### Required action:
In the records below, find the line that contains "(tag k16), a" and the line that contains "in its generator.", then retype exactly those two lines and every line between them.

Items listed in a dataset:
⁂

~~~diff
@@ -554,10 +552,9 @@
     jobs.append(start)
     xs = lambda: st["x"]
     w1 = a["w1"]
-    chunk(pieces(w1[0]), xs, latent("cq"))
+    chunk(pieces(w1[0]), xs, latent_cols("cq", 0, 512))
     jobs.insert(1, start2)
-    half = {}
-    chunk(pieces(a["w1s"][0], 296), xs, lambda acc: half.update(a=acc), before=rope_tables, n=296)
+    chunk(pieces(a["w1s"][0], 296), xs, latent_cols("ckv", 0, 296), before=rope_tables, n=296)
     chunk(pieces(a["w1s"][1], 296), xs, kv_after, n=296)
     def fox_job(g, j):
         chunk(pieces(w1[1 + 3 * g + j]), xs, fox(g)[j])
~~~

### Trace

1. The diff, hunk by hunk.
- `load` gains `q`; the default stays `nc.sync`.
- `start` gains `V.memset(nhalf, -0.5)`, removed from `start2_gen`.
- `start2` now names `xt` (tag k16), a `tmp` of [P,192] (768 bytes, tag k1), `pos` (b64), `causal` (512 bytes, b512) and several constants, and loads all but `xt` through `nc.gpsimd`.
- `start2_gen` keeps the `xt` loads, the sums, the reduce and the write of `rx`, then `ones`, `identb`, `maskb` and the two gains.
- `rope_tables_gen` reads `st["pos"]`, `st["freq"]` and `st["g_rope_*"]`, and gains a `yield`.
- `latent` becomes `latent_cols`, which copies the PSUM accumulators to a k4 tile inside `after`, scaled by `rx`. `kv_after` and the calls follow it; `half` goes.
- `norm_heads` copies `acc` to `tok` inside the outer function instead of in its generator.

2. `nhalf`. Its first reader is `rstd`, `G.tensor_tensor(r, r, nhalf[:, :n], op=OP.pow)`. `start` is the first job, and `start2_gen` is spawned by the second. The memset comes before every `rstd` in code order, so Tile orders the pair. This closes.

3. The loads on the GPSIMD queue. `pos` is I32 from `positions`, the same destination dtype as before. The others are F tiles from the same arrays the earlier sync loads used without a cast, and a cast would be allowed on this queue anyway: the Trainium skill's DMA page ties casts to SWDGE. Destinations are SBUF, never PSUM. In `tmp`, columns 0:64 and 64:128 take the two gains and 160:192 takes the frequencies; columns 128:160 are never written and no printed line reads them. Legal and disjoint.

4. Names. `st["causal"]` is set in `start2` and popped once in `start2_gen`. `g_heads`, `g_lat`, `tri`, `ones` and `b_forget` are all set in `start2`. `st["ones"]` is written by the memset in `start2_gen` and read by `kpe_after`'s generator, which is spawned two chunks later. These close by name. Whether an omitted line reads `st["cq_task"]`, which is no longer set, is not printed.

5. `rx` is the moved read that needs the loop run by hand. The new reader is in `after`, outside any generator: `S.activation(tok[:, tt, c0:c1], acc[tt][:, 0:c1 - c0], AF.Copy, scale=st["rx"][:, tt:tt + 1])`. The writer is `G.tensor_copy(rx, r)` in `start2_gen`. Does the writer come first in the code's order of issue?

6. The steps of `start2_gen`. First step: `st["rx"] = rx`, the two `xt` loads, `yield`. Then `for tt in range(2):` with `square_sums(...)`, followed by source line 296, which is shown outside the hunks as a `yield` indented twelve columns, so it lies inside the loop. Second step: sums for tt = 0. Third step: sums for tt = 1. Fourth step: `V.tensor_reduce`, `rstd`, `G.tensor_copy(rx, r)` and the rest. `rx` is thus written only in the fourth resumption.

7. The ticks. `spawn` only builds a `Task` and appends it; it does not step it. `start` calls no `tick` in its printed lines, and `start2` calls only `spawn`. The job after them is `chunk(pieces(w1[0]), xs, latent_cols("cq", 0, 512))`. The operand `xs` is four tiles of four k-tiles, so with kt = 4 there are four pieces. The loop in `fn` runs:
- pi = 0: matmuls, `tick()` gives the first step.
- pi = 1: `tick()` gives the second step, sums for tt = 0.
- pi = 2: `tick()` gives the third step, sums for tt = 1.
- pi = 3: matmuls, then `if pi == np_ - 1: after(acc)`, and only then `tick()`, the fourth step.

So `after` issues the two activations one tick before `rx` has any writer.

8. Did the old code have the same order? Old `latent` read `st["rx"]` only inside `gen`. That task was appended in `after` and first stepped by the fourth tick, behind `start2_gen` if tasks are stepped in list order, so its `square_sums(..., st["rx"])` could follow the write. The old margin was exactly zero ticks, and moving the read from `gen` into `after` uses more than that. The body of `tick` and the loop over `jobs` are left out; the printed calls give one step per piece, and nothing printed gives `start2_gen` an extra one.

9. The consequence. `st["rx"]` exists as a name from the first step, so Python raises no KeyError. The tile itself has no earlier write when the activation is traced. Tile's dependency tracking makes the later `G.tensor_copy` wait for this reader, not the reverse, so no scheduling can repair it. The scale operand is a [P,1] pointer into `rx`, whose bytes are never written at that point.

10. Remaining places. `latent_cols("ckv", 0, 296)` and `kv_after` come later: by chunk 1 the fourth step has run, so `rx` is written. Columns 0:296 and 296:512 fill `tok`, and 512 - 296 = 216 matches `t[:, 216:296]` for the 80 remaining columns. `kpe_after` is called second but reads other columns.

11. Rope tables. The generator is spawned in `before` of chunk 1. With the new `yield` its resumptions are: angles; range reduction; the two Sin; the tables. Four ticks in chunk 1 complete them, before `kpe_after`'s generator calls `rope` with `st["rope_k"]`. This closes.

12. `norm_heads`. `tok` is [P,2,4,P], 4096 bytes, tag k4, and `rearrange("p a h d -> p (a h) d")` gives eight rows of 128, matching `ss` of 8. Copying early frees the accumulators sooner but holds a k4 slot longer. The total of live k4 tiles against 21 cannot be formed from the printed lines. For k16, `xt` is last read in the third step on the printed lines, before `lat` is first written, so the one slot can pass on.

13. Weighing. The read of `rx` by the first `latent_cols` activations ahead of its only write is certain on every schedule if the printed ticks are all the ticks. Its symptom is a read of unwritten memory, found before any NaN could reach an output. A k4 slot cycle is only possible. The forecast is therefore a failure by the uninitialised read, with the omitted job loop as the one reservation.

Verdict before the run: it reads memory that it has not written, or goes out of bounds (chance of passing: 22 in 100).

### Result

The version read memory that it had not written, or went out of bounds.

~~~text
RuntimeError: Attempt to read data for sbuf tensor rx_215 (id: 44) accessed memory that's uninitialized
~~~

⁂

### Response to this task:
- `start2` now names `xt` (tag k16), a `tmp` of [P,192] (768 bytes, tag k1), `pos` (b64), `causal` (512 bytes, b512) and several constants, and loads all but `xt` through `nc.gpsimd`.
- `start2_gen` keeps the `xt` loads, the sums, the reduce and the write of `rx`, then `ones`, `identb`, `maskb` and the two gains.
- `rope_tables_gen` reads `st["pos"]`, `st["freq"]` and `st["g_rope_*"]`, and gains a `yield`.
- `latent` becomes `latent_cols`, which copies the PSUM accumulators to a k4 tile inside `after`, scaled by `rx`. `kv_after` and the calls follow it; `half` goes.
- `norm_heads` copies `acc` to `tok` inside the outer function instead of in its generator.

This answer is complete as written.